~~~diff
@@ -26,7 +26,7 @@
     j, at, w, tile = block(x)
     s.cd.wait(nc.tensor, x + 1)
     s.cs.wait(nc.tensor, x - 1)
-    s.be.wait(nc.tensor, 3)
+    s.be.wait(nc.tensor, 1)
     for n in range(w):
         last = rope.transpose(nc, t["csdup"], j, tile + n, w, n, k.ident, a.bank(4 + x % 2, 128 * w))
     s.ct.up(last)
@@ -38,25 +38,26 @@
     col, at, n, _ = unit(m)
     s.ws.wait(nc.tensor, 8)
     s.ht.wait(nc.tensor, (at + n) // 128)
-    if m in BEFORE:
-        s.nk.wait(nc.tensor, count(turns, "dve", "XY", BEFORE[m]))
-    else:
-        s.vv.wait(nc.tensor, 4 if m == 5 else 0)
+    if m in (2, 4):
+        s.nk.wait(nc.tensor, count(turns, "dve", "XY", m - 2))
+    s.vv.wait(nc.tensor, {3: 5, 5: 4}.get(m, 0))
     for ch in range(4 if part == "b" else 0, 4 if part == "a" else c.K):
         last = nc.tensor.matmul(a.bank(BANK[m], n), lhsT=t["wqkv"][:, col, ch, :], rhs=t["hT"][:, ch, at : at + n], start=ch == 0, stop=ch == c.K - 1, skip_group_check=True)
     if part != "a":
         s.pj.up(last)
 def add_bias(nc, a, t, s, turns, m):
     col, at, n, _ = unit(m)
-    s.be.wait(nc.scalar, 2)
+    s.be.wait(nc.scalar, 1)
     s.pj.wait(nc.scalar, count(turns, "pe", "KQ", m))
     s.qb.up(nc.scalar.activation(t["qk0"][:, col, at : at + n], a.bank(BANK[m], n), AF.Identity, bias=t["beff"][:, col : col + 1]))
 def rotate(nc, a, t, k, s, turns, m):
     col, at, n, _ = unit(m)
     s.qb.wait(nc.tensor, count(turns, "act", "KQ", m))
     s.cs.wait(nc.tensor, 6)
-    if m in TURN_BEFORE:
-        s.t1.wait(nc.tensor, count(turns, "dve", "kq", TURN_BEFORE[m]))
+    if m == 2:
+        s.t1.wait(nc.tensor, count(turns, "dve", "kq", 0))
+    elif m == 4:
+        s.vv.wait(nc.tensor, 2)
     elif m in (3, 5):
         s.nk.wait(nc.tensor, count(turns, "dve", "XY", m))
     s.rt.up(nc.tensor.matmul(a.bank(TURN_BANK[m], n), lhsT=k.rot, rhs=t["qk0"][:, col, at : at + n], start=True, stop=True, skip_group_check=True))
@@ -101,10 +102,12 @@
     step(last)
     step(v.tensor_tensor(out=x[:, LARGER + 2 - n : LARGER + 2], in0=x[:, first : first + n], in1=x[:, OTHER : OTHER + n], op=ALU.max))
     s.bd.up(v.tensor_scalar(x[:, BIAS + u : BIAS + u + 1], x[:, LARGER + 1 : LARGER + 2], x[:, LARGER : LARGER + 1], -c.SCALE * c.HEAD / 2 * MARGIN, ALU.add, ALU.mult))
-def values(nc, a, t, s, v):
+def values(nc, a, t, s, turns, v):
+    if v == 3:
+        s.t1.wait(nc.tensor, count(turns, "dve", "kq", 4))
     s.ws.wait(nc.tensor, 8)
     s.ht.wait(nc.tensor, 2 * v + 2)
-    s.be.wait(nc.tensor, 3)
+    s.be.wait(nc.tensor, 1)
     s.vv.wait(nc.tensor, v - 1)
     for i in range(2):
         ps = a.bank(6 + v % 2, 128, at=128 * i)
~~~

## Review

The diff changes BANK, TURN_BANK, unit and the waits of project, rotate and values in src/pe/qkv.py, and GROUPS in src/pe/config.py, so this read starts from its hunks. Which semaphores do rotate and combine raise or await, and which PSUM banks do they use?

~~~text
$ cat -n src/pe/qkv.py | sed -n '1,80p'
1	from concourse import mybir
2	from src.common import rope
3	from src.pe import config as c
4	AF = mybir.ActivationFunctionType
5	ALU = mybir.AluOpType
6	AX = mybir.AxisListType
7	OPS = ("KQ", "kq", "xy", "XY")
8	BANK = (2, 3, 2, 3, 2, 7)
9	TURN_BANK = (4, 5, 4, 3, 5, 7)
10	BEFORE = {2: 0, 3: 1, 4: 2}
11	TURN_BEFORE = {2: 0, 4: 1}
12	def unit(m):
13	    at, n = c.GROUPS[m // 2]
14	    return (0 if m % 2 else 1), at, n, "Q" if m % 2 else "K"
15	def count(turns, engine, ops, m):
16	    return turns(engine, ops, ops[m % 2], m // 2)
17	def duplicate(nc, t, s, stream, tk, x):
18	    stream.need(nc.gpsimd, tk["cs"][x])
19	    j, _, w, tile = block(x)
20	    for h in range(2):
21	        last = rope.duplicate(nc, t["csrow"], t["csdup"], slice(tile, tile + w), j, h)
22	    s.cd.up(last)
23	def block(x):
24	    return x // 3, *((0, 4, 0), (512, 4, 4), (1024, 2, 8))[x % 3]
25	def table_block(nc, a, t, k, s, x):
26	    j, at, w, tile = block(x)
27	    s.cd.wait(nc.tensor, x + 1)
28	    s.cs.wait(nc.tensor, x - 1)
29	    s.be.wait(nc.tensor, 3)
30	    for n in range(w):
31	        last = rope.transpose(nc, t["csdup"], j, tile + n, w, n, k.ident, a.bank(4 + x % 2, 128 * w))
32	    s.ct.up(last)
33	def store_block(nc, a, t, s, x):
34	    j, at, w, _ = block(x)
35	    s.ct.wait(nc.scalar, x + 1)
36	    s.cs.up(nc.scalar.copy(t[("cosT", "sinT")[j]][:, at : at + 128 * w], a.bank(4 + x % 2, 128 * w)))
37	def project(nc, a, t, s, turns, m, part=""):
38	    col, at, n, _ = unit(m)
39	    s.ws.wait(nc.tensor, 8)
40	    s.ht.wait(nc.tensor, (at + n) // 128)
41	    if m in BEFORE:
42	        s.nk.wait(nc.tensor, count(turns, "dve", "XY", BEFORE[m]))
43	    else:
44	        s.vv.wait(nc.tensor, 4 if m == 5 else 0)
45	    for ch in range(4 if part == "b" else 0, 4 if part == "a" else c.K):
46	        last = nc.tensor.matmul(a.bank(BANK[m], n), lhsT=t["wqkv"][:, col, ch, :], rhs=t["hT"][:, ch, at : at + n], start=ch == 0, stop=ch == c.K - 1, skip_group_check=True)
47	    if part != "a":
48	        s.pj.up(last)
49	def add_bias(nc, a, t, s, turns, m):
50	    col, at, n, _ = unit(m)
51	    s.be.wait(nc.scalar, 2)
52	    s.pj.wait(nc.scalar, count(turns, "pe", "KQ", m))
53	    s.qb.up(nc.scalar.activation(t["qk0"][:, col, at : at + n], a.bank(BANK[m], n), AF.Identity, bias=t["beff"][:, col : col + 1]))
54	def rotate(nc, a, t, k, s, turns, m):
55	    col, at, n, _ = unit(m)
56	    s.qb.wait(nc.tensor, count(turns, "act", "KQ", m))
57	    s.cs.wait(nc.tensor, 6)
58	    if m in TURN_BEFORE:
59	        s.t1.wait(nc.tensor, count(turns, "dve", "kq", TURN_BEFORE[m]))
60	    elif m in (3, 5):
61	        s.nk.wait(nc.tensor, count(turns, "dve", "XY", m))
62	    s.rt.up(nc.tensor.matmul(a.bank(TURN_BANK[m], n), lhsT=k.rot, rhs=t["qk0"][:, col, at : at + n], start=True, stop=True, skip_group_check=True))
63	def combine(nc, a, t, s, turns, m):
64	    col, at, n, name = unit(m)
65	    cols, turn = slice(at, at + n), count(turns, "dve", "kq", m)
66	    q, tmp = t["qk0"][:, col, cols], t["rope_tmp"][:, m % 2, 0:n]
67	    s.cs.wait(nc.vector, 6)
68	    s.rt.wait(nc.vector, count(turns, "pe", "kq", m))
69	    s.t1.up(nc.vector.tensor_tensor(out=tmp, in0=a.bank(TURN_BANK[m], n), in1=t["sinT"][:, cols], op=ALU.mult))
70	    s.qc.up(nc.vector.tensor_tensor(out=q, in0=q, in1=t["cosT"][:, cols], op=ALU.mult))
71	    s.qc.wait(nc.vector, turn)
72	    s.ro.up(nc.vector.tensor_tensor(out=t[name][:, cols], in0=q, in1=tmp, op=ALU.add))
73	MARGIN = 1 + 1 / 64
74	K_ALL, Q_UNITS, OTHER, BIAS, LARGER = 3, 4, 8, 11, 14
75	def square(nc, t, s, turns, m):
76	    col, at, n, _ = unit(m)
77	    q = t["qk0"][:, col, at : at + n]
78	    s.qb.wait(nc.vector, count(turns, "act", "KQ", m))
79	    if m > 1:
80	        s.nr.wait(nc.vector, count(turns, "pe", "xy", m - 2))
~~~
........
Using the material above, filter for lines holding "name" and copy each one.

64	    col, at, n, name = unit(m)
72	    s.ro.up(nc.vector.tensor_tensor(out=t[name][:, cols], in0=q, in1=tmp, op=ALU.add))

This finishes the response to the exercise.